REQUIREMENT:
Where the line with "1)]))]) for j in range(4)]" appears below, start writing out lines exactly, and finish with the line with "i in range(CT)])))", which is included; write out nothing else.

^^^^

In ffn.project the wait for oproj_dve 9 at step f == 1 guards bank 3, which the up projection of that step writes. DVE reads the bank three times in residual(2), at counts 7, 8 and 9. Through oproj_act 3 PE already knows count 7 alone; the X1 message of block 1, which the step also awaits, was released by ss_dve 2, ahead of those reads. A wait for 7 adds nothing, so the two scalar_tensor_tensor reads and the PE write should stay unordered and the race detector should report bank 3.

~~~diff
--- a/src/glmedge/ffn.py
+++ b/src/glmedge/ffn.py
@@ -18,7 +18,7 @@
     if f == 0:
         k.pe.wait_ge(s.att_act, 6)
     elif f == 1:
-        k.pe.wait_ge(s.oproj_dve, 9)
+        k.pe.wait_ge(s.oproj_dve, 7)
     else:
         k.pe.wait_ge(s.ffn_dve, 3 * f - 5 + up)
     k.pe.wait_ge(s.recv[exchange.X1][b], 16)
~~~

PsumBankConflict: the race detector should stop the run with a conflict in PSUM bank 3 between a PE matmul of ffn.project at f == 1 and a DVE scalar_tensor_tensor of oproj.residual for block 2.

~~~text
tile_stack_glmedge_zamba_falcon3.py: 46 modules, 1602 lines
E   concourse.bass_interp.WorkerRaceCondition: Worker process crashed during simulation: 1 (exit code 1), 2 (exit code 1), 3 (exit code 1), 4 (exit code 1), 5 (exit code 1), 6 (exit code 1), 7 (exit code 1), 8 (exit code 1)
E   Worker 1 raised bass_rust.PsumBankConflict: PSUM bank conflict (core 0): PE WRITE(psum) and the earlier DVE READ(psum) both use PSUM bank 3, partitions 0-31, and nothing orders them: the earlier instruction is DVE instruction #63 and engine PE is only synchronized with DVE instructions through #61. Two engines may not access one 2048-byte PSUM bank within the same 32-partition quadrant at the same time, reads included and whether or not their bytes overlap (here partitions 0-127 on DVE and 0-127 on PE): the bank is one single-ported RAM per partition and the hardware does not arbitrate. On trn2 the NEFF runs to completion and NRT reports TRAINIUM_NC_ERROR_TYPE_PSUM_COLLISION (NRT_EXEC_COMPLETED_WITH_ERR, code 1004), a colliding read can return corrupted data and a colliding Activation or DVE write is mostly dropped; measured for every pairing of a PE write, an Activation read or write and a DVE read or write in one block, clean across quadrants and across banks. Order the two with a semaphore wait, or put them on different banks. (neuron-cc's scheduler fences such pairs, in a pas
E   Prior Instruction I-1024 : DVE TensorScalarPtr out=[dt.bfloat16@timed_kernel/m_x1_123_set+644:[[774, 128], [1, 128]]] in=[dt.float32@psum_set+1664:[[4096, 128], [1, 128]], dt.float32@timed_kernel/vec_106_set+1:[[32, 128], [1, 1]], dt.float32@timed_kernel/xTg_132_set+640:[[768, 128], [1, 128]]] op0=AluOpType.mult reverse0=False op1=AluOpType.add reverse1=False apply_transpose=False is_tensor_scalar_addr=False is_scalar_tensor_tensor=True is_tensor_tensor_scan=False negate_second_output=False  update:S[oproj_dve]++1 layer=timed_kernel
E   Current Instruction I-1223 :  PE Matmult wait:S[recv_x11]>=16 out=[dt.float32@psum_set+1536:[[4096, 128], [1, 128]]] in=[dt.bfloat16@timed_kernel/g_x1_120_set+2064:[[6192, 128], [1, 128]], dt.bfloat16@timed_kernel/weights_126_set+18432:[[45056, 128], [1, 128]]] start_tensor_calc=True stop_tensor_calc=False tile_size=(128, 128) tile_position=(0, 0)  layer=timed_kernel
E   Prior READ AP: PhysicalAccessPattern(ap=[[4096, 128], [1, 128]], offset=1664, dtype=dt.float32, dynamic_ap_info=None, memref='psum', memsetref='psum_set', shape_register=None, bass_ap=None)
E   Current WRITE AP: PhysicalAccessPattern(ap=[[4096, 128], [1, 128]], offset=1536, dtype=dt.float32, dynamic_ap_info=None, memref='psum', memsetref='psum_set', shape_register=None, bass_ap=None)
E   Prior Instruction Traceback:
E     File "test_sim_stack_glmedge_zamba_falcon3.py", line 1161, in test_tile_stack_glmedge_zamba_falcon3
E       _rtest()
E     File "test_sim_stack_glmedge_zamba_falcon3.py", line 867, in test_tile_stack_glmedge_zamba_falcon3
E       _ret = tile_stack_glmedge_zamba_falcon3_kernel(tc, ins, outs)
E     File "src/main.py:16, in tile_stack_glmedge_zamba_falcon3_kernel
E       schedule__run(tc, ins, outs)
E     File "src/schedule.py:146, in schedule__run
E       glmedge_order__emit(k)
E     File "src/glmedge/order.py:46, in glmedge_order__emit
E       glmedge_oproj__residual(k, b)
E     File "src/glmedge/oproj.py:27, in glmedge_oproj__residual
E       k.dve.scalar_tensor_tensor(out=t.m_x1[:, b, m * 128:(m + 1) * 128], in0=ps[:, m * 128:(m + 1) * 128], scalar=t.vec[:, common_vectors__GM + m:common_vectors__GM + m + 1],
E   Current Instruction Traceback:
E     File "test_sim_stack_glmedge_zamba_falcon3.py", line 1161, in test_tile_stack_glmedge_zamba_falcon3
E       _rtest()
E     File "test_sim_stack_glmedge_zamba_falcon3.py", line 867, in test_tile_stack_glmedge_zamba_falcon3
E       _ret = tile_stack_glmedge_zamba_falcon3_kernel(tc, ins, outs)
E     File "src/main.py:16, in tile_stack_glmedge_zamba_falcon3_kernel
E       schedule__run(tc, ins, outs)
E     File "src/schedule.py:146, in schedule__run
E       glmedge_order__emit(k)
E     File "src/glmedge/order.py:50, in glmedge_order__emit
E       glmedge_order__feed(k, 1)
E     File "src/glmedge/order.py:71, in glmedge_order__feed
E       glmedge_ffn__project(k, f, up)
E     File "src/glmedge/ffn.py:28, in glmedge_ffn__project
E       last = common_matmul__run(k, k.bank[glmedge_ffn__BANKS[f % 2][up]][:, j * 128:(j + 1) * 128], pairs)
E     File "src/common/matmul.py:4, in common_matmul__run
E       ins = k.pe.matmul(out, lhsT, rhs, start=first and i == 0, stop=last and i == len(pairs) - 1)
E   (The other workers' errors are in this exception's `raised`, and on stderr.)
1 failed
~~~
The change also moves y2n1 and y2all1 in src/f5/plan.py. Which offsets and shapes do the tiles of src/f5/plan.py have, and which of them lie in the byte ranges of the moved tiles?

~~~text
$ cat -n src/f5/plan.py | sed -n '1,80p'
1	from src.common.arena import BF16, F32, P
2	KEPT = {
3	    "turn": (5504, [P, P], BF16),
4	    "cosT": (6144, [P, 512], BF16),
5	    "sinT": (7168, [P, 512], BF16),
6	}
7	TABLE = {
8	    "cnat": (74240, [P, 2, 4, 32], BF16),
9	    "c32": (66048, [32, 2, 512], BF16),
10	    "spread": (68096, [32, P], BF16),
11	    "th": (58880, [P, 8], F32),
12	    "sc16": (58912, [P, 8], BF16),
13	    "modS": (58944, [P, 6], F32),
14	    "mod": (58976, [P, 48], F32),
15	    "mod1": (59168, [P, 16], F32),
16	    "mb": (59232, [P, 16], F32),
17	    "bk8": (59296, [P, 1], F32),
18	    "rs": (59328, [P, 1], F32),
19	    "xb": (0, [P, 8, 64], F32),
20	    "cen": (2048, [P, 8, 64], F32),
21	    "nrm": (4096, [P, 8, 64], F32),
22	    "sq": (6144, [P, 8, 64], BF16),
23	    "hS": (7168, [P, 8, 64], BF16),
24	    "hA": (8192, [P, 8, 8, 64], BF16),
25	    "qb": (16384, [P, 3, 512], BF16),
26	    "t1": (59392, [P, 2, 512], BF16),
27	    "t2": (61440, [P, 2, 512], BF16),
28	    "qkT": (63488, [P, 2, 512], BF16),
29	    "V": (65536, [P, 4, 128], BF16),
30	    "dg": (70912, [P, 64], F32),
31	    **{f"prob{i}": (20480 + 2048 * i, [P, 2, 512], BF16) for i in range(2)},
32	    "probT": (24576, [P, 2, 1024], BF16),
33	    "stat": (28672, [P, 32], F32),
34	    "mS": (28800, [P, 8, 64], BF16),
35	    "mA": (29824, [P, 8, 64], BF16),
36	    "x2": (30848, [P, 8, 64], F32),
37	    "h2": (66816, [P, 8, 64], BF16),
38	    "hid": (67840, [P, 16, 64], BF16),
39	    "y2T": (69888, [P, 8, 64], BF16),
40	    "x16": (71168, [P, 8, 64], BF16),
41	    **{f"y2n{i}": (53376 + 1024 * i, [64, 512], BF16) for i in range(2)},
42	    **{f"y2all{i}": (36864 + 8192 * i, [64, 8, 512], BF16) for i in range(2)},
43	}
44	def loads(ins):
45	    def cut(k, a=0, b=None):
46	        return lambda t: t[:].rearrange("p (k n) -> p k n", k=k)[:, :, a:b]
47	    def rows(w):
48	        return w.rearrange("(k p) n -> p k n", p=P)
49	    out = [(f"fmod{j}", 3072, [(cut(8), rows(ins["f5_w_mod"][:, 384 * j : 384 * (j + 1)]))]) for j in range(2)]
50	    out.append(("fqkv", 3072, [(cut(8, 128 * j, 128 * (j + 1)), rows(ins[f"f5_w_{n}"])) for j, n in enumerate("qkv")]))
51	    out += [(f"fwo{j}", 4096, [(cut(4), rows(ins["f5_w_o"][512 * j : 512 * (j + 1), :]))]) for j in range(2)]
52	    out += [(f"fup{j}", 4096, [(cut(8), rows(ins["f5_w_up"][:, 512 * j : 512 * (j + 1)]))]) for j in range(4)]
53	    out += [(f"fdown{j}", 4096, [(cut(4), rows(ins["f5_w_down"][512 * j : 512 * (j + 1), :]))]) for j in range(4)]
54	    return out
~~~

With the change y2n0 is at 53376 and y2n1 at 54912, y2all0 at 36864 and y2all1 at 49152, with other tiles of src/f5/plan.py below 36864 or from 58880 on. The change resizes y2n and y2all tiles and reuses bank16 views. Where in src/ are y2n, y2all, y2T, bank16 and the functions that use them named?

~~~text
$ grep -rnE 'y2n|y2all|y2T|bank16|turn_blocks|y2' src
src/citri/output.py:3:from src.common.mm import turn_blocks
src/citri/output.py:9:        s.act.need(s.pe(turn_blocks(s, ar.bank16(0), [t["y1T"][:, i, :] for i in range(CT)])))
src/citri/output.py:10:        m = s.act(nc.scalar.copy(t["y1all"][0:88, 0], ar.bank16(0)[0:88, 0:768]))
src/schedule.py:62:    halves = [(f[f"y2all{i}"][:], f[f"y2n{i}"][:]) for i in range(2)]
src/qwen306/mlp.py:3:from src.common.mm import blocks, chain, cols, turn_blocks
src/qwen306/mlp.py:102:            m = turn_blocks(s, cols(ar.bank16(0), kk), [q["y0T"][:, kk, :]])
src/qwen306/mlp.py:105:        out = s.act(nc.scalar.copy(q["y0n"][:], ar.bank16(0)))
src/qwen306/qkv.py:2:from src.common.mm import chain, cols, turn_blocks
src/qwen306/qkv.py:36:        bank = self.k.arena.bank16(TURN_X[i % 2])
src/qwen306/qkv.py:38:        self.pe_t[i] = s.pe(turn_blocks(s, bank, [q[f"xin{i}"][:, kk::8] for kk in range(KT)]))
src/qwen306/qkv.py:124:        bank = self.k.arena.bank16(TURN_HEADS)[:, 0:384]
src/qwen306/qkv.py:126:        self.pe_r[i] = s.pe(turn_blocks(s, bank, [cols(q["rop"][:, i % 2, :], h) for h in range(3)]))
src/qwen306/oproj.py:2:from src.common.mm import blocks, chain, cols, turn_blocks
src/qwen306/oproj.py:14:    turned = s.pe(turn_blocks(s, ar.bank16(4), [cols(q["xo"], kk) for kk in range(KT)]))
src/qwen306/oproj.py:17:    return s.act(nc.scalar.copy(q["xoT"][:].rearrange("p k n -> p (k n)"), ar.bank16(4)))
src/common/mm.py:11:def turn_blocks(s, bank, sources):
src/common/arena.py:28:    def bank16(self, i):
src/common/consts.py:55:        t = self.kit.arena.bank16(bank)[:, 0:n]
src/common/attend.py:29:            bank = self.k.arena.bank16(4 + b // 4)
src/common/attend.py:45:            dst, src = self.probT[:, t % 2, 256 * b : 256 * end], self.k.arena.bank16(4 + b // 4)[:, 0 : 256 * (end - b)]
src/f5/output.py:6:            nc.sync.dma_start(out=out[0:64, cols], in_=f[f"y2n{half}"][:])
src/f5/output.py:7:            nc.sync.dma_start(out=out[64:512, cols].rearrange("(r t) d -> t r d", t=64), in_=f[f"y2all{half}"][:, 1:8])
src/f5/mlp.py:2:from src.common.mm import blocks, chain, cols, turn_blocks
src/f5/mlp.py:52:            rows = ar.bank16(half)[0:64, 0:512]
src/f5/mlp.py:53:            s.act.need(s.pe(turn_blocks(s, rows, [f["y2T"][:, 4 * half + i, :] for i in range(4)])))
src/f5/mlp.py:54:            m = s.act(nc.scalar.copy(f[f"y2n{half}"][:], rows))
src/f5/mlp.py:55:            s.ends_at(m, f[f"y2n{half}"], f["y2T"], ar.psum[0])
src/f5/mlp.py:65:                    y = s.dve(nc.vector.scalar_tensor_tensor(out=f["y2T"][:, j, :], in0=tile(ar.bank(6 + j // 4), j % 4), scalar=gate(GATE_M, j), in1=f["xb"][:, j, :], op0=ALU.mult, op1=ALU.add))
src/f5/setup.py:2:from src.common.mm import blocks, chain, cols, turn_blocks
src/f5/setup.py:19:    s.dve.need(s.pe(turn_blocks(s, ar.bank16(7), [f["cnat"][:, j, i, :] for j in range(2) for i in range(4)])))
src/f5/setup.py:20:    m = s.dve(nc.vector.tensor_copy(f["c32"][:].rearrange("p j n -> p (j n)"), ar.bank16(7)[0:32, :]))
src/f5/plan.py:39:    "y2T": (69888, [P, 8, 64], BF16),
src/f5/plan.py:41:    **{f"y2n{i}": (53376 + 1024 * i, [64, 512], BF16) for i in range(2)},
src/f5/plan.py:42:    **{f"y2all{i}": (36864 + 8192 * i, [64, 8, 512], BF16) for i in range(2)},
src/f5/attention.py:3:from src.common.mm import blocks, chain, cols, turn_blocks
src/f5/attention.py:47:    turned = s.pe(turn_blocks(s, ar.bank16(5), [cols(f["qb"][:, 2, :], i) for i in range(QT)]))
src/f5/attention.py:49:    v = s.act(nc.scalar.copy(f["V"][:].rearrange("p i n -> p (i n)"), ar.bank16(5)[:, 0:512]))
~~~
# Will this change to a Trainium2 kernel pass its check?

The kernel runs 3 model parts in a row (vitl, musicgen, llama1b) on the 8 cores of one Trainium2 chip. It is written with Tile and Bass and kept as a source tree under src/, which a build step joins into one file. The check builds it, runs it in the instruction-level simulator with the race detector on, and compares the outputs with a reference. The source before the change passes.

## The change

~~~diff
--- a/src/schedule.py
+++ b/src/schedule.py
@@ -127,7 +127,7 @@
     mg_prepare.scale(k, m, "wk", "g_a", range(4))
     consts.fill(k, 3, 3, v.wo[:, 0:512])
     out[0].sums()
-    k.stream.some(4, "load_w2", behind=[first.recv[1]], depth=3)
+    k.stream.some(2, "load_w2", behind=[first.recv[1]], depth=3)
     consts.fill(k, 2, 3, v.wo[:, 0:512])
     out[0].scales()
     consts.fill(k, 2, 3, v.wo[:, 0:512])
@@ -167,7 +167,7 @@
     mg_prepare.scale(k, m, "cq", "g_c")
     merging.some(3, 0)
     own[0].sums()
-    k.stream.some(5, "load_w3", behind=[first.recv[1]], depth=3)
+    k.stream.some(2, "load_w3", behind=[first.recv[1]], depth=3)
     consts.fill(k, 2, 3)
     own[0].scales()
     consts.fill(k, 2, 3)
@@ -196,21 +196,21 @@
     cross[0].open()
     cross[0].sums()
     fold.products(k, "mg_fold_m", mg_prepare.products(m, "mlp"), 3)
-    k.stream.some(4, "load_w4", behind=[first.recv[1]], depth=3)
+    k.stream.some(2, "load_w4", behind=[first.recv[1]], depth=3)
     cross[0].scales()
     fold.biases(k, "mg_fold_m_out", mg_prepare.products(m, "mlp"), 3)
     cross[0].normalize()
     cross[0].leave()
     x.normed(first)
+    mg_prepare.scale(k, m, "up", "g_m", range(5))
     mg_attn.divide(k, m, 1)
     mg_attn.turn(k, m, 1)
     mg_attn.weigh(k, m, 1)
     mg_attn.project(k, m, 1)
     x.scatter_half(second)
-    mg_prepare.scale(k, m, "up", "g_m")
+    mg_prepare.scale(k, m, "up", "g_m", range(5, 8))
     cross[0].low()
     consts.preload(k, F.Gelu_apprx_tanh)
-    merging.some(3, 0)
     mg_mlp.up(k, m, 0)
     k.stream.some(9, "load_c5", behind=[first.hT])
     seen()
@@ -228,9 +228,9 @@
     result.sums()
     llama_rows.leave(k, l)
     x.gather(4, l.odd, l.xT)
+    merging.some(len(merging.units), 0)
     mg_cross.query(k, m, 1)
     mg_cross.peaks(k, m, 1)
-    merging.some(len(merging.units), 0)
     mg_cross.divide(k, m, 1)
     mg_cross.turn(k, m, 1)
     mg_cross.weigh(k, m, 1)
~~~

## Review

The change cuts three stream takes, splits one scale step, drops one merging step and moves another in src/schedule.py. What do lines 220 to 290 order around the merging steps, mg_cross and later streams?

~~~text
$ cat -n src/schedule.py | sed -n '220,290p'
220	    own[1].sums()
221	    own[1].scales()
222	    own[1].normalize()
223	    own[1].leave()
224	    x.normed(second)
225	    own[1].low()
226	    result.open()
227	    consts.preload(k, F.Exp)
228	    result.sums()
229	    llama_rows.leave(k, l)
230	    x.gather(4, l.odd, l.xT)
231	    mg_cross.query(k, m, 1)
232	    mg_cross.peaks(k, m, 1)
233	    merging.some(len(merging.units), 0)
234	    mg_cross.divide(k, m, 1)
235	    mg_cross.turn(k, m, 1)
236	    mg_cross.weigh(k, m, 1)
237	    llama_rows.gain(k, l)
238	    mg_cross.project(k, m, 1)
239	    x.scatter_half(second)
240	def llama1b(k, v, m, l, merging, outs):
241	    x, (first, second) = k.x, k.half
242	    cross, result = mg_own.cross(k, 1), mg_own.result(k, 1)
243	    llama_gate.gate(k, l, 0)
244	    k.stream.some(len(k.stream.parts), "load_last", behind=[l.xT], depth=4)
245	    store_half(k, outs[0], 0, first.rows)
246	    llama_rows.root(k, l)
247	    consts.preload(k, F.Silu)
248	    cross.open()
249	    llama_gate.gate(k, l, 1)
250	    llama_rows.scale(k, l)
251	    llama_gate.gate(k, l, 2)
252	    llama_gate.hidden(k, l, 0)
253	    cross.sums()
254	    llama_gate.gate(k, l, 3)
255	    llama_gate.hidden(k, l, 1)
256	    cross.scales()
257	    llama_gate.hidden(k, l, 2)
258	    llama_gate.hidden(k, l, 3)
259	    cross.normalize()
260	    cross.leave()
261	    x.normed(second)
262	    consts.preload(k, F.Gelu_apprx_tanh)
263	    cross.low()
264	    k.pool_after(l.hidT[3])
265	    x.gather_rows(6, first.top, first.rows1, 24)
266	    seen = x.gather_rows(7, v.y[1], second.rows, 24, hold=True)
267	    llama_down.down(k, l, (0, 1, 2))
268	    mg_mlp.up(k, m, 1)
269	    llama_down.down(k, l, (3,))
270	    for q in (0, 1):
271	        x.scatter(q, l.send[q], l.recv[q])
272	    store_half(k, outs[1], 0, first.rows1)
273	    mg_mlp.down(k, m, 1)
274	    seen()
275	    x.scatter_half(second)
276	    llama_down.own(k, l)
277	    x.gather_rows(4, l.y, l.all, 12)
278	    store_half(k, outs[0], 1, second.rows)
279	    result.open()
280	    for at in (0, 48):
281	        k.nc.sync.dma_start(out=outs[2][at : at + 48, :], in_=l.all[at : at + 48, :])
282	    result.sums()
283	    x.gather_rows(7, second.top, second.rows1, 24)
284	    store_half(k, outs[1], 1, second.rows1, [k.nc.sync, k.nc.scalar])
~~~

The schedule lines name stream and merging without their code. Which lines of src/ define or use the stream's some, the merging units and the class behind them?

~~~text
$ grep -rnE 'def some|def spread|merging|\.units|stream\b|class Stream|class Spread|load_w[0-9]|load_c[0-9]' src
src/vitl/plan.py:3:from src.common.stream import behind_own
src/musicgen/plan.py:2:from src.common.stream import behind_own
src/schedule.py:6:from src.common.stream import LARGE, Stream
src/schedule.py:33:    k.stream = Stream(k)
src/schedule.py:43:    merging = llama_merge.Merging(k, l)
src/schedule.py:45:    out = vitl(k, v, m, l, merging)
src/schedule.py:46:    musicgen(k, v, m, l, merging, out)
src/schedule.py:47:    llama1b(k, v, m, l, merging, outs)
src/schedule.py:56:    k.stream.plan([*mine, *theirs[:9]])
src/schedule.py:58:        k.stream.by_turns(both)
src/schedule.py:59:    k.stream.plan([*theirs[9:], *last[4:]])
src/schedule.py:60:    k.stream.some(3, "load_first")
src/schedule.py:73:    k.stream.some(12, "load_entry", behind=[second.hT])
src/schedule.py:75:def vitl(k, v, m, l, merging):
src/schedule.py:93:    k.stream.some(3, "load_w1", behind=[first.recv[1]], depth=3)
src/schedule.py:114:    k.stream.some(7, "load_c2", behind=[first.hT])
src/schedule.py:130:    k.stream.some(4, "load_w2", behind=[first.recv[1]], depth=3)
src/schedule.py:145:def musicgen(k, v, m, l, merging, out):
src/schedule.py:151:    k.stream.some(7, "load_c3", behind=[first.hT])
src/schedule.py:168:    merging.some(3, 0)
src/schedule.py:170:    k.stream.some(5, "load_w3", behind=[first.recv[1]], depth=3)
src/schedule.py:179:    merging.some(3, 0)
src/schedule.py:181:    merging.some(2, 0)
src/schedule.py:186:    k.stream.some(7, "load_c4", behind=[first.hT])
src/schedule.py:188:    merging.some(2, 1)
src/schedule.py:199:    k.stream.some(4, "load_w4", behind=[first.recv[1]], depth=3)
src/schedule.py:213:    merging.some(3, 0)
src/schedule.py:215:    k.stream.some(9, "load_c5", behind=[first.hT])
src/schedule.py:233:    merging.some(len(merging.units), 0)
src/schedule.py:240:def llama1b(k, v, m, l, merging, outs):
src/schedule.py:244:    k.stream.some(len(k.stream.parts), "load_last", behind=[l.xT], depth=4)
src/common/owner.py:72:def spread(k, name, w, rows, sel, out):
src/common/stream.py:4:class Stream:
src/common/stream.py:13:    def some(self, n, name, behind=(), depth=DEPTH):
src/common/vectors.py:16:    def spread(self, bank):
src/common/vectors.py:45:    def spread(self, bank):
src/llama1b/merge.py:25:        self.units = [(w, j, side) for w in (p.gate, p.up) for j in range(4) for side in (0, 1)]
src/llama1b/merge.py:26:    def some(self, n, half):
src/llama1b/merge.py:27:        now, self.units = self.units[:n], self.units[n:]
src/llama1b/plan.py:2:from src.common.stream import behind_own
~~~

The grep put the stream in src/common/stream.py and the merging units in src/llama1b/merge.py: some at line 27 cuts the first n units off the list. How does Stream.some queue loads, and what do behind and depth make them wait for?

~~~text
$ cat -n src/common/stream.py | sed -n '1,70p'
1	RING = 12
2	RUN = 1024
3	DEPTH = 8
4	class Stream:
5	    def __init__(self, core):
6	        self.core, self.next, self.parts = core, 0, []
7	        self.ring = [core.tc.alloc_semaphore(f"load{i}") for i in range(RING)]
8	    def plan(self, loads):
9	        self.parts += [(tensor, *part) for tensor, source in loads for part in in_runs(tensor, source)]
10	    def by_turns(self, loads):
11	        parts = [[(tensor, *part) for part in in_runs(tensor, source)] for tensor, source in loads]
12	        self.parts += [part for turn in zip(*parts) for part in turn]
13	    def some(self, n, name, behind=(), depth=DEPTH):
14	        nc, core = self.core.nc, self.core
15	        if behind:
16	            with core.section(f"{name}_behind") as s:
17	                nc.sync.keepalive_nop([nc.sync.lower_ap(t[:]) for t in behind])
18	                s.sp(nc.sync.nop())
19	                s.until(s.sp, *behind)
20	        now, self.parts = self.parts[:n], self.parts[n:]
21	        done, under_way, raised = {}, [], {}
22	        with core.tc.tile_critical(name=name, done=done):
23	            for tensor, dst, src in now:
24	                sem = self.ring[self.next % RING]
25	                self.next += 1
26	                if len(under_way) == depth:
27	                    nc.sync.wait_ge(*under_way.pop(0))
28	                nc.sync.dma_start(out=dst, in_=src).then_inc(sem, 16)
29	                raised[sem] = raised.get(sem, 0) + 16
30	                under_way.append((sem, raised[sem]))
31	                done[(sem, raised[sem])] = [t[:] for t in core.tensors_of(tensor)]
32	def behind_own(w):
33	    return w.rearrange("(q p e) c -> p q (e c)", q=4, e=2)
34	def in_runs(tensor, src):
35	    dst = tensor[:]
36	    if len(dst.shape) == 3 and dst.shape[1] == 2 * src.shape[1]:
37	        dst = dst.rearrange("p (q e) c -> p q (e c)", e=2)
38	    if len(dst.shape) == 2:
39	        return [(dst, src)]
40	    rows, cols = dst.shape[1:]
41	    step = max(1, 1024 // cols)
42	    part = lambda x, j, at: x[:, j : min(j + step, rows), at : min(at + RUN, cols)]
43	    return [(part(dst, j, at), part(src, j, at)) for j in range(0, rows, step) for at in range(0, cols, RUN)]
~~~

^^^^

COMPLETED TASK:
52	    out += [(f"fup{j}", 4096, [(cut(8), rows(ins["f5_w_up"][:, 512 * j : 512 * (j + 1)]))]) for j in range(4)]
53	    out += [(f"fdown{j}", 4096, [(cut(4), rows(ins["f5_w_down"][512 * j : 512 * (j + 1), :]))]) for j in range(4)]
54	    return out
~~~

With the change y2n0 is at 53376 and y2n1 at 54912, y2all0 at 36864 and y2all1 at 49152, with other tiles of src/f5/plan.py below 36864 or from 58880 on. The change resizes y2n and y2all tiles and reuses bank16 views. Where in src/ are y2n, y2all, y2T, bank16 and the functions that use them named?

~~~text
$ grep -rnE 'y2n|y2all|y2T|bank16|turn_blocks|y2' src
src/citri/output.py:3:from src.common.mm import turn_blocks
src/citri/output.py:9:        s.act.need(s.pe(turn_blocks(s, ar.bank16(0), [t["y1T"][:, i, :] for i in range(CT)])))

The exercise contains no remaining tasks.